■ TASK BRIEF:
Repeat the lines of the data exactly, from the first one through the one that contains "of each FFN.".

■ ■ ■ ■ ■ ■ ■

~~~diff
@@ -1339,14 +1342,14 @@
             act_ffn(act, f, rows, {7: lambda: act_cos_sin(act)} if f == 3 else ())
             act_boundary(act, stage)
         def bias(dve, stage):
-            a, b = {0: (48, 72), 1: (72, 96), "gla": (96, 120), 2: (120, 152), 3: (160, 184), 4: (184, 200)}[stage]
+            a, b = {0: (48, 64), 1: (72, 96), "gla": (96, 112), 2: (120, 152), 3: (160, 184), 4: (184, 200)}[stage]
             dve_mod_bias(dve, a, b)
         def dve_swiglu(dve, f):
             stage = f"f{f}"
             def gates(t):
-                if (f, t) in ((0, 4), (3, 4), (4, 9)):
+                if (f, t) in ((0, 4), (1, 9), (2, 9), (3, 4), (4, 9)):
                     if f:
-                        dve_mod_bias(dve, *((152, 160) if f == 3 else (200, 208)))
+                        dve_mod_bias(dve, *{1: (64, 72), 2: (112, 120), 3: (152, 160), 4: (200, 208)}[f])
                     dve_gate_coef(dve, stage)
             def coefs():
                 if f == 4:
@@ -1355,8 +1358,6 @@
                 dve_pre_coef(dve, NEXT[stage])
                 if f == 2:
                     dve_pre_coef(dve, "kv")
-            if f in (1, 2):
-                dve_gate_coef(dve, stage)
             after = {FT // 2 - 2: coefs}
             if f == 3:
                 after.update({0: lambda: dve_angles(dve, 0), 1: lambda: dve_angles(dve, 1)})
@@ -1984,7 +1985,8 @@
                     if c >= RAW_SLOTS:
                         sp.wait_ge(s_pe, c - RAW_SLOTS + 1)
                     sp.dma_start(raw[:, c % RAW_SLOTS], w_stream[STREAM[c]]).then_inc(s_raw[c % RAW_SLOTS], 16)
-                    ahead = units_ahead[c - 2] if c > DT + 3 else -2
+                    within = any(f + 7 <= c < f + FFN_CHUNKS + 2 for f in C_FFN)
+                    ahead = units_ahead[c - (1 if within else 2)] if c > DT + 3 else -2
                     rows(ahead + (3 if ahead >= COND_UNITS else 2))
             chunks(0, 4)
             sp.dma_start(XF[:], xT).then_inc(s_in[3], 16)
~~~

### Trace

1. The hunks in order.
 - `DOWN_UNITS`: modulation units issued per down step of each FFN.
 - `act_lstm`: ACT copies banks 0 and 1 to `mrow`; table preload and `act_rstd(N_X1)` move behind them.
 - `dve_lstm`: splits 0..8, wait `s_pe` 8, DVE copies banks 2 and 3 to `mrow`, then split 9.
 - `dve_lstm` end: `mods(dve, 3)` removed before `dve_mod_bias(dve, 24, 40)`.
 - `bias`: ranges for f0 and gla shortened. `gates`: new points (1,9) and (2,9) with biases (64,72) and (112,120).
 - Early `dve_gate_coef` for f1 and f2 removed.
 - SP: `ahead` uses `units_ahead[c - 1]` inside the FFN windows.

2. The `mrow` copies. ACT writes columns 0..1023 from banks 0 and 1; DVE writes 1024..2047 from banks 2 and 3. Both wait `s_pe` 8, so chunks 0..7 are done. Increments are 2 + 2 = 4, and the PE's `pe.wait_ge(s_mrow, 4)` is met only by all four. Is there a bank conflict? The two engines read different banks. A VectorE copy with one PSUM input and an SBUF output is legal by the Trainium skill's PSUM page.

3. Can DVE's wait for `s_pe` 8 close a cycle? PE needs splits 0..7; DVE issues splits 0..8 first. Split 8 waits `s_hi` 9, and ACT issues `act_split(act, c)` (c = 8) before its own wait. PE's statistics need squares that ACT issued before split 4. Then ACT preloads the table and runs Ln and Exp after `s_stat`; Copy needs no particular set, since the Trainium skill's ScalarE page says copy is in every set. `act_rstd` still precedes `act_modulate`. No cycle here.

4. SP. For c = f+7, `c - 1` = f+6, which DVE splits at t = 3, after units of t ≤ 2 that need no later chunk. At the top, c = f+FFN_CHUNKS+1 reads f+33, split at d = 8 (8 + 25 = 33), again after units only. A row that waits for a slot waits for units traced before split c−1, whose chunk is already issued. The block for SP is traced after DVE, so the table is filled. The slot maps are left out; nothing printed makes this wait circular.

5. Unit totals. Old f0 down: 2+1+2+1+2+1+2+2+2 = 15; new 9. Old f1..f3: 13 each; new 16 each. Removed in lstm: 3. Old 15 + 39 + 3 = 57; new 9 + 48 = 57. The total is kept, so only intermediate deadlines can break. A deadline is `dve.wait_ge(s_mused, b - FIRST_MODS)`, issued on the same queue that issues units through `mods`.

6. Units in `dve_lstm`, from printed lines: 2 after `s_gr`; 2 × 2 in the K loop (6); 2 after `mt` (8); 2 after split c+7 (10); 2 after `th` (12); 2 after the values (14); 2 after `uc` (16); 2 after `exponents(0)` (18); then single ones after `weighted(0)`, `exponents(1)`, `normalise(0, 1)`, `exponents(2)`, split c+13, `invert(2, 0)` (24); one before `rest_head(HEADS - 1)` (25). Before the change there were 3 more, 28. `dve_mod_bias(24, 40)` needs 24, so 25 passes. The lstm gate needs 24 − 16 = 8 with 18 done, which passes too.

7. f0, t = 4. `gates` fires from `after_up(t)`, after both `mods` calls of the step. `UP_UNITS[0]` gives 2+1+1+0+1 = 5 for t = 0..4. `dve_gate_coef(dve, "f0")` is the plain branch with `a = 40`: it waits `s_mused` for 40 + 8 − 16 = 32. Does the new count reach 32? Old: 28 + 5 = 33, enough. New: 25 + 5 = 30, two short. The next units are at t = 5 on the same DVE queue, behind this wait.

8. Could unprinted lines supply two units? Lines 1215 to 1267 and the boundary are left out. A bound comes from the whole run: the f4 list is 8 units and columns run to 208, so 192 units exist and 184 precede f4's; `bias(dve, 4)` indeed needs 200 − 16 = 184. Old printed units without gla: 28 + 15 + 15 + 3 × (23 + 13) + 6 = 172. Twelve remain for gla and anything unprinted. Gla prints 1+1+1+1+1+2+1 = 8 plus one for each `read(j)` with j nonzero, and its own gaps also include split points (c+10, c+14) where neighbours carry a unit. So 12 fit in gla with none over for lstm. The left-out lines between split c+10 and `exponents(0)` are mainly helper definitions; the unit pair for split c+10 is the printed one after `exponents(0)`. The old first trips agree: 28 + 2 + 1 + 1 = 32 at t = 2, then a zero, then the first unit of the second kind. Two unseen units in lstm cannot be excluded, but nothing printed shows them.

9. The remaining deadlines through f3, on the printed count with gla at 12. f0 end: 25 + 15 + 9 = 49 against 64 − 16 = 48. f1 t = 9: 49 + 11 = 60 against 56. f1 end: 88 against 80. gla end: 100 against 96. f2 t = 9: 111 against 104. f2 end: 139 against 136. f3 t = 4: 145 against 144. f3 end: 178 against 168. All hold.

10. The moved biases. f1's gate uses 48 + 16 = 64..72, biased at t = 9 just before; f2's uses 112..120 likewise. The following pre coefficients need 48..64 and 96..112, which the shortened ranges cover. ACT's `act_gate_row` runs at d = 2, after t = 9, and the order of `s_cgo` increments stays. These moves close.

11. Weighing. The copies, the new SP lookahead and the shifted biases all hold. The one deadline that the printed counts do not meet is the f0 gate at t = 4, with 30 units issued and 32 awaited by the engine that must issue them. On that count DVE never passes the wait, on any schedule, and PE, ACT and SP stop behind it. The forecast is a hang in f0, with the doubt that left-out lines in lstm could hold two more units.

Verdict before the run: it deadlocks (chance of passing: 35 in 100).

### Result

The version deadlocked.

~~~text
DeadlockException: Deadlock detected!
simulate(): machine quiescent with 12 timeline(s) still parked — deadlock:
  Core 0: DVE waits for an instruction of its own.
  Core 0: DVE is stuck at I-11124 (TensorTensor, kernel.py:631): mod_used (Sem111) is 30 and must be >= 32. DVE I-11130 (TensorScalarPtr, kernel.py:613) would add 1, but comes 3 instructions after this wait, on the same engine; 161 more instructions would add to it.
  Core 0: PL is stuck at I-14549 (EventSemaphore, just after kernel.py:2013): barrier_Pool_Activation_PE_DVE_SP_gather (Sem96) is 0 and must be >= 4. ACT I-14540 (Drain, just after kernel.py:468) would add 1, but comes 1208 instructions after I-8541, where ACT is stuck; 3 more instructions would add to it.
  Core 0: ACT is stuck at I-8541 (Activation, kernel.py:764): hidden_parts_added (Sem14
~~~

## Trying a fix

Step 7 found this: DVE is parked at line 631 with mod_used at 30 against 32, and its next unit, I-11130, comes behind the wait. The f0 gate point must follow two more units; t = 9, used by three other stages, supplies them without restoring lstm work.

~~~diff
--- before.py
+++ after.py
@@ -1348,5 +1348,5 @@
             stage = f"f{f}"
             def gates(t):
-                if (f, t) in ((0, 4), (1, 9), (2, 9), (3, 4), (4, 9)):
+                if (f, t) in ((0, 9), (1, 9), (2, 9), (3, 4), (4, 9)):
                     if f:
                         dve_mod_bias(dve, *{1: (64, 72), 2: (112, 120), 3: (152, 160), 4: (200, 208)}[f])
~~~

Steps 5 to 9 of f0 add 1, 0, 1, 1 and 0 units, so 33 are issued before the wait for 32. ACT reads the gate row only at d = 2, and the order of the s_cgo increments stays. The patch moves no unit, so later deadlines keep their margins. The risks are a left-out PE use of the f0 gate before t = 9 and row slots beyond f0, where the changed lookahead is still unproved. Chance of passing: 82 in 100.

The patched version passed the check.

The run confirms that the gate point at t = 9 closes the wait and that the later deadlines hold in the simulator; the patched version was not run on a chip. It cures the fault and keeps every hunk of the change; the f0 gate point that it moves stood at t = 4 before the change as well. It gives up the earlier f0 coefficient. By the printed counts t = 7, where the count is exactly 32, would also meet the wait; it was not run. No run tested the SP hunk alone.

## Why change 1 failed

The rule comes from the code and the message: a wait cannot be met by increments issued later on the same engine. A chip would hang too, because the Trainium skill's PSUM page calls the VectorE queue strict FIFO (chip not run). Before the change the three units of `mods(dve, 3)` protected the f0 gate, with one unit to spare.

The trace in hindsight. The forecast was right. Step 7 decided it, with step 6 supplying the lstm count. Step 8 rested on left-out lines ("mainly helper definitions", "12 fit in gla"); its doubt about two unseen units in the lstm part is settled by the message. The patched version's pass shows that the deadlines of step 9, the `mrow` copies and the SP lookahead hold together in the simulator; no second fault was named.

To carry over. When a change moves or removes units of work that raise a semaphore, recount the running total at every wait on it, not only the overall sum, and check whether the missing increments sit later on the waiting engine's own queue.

■ ■ ■ ■ ■ ■ ■

■ TASK RESULT:
~~~diff
@@ -1339,14 +1342,14 @@
             act_ffn(act, f, rows, {7: lambda: act_cos_sin(act)} if f == 3 else ())
             act_boundary(act, stage)
         def bias(dve, stage):
-            a, b = {0: (48, 72), 1: (72, 96), "gla": (96, 120), 2: (120, 152), 3: (160, 184), 4: (184, 200)}[stage]
+            a, b = {0: (48, 64), 1: (72, 96), "gla": (96, 112), 2: (120, 152), 3: (160, 184), 4: (184, 200)}[stage]
             dve_mod_bias(dve, a, b)
         def dve_swiglu(dve, f):
             stage = f"f{f}"
             def gates(t):
-                if (f, t) in ((0, 4), (3, 4), (4, 9)):
+                if (f, t) in ((0, 4), (1, 9), (2, 9), (3, 4), (4, 9)):
                     if f:
-                        dve_mod_bias(dve, *((152, 160) if f == 3 else (200, 208)))
+                        dve_mod_bias(dve, *{1: (64, 72), 2: (112, 120), 3: (152, 160), 4: (200, 208)}[f])
                     dve_gate_coef(dve, stage)
             def coefs():
                 if f == 4:
@@ -1355,8 +1358,6 @@
                 dve_pre_coef(dve, NEXT[stage])
                 if f == 2:
                     dve_pre_coef(dve, "kv")
-            if f in (1, 2):
-                dve_gate_coef(dve, stage)
             after = {FT // 2 - 2: coefs}
             if f == 3:
                 after.update({0: lambda: dve_angles(dve, 0), 1: lambda: dve_angles(dve, 1)})
@@ -1984,7 +1985,8 @@
                     if c >= RAW_SLOTS:
                         sp.wait_ge(s_pe, c - RAW_SLOTS + 1)
                     sp.dma_start(raw[:, c % RAW_SLOTS], w_stream[STREAM[c]]).then_inc(s_raw[c % RAW_SLOTS], 16)
-                    ahead = units_ahead[c - 2] if c > DT + 3 else -2
+                    within = any(f + 7 <= c < f + FFN_CHUNKS + 2 for f in C_FFN)
+                    ahead = units_ahead[c - (1 if within else 2)] if c > DT + 3 else -2
                     rows(ahead + (3 if ahead >= COND_UNITS else 2))
             chunks(0, 4)
             sp.dma_start(XF[:], xT).then_inc(s_in[3], 16)
~~~

### Trace

1. The hunks in order.
 - `DOWN_UNITS`: modulation units issued per down step of each FFN.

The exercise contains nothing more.